__BRIEF__.
What is needed is an exact copy of the data that follows.

__RECORDS SUPPLIED__.
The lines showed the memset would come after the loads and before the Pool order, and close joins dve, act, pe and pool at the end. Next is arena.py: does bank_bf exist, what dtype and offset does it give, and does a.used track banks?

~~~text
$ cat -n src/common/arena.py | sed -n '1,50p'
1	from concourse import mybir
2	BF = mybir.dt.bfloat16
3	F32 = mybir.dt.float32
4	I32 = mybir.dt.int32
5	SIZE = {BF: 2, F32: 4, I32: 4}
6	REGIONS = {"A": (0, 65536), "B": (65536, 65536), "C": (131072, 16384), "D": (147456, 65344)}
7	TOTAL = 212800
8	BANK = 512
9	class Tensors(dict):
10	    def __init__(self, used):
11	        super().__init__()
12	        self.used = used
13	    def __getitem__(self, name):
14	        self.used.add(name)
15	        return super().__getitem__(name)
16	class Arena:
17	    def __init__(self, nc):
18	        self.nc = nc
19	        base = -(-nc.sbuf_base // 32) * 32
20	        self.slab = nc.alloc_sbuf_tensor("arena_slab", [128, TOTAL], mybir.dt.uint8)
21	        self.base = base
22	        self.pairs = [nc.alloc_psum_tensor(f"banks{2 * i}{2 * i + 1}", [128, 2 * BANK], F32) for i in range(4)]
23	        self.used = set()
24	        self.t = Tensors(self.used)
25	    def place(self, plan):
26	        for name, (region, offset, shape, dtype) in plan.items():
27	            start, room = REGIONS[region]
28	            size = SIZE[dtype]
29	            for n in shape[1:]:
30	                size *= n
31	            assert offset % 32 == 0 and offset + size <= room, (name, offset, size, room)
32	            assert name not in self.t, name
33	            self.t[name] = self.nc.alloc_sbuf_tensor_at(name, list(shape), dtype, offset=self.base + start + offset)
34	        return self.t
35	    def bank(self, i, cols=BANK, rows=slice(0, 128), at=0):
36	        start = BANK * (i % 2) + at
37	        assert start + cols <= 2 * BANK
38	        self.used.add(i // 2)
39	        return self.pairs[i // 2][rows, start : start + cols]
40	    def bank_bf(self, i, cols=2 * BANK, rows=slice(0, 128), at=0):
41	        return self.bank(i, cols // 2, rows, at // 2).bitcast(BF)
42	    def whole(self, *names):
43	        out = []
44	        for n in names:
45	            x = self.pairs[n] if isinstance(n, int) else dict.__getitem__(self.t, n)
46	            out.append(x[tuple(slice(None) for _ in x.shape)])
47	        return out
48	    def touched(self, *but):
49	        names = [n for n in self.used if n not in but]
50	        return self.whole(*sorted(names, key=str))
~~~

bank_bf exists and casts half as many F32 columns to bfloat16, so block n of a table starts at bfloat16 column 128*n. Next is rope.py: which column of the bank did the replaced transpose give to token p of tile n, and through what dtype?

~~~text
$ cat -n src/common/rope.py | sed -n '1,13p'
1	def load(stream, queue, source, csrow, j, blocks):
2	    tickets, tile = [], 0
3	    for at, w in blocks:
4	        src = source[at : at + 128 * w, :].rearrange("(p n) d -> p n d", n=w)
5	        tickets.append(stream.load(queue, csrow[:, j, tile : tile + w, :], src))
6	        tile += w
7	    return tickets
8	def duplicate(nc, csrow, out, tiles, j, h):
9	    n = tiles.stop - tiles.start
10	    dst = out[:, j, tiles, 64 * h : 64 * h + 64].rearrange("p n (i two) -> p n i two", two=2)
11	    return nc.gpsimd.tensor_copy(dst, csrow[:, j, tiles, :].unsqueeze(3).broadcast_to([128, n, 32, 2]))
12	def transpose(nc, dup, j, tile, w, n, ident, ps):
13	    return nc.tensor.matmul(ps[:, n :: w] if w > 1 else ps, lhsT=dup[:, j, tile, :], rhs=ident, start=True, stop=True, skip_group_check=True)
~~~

__WRITTEN SOLUTION__.
The lines showed the memset would come after the loads and before the Pool order, and close joins dve, act, pe and pool at the end. Next is arena.py: does bank_bf exist, what dtype and offset does it give, and does a.used track banks?

~~~text
$ cat -n src/common/arena.py | sed -n '1,50p'
1	from concourse import mybir
2	BF = mybir.dt.bfloat16
3	F32 = mybir.dt.float32
4	I32 = mybir.dt.int32
5	SIZE = {BF: 2, F32: 4, I32: 4}
6	REGIONS = {"A": (0, 65536), "B": (65536, 65536), "C": (131072, 16384), "D": (147456, 65344)}
7	TOTAL = 212800
8	BANK = 512
9	class Tensors(dict):
10	    def __init__(self, used):
11	        super().__init__()
12	        self.used = used
13	    def __getitem__(self, name):
14	        self.used.add(name)
15	        return super().__getitem__(name)
16	class Arena:
17	    def __init__(self, nc):
18	        self.nc = nc
19	        base = -(-nc.sbuf_base // 32) * 32
20	        self.slab = nc.alloc_sbuf_tensor("arena_slab", [128, TOTAL], mybir.dt.uint8)
21	        self.base = base
22	        self.pairs = [nc.alloc_psum_tensor(f"banks{2 * i}{2 * i + 1}", [128, 2 * BANK], F32) for i in range(4)]
23	        self.used = set()
24	        self.t = Tensors(self.used)
25	    def place(self, plan):
26	        for name, (region, offset, shape, dtype) in plan.items():
27	            start, room = REGIONS[region]
28	            size = SIZE[dtype]
29	            for n in shape[1:]:
30	                size *= n
31	            assert offset % 32 == 0 and offset + size <= room, (name, offset, size, room)
32	            assert name not in self.t, name
33	            self.t[name] = self.nc.alloc_sbuf_tensor_at(name, list(shape), dtype, offset=self.base + start + offset)
34	        return self.t
35	    def bank(self, i, cols=BANK, rows=slice(0, 128), at=0):
36	        start = BANK * (i % 2) + at
37	        assert start + cols <= 2 * BANK
38	        self.used.add(i // 2)
39	        return self.pairs[i // 2][rows, start : start + cols]
40	    def bank_bf(self, i, cols=2 * BANK, rows=slice(0, 128), at=0):
41	        return self.bank(i, cols // 2, rows, at // 2).bitcast(BF)
42	    def whole(self, *names):
43	        out = []
44	        for n in names:
45	            x = self.pairs[n] if isinstance(n, int) else dict.__getitem__(self.t, n)
46	            out.append(x[tuple(slice(None) for _ in x.shape)])
47	        return out
48	    def touched(self, *but):
49	        names = [n for n in self.used if n not in but]
50	        return self.whole(*sorted(names, key=str))
~~~

bank_bf exists and casts half as many F32 columns to bfloat16, so block n of a table starts at bfloat16 column 128*n. Next is rope.py: which column of the bank did the replaced transpose give to token p of tile n, and through what dtype?

~~~text
$ cat -n src/common/rope.py | sed -n '1,13p'
1	def load(stream, queue, source, csrow, j, blocks):
2	    tickets, tile = [], 0
3	    for at, w in blocks:
4	        src = source[at : at + 128 * w, :].rearrange("(p n) d -> p n d", n=w)
5	        tickets.append(stream.load(queue, csrow[:, j, tile : tile + w, :], src))
6	        tile += w
7	    return tickets
8	def duplicate(nc, csrow, out, tiles, j, h):
9	    n = tiles.stop - tiles.start
10	    dst = out[:, j, tiles, 64 * h : 64 * h + 64].rearrange("p n (i two) -> p n i two", two=2)
11	    return nc.gpsimd.tensor_copy(dst, csrow[:, j, tiles, :].unsqueeze(3).broadcast_to([128, n, 32, 2]))
12	def transpose(nc, dup, j, tile, w, n, ident, ps):
13	    return nc.tensor.matmul(ps[:, n :: w] if w > 1 else ps, lhsT=dup[:, j, tile, :], rhs=ident, start=True, stop=True, skip_group_check=True)
~~~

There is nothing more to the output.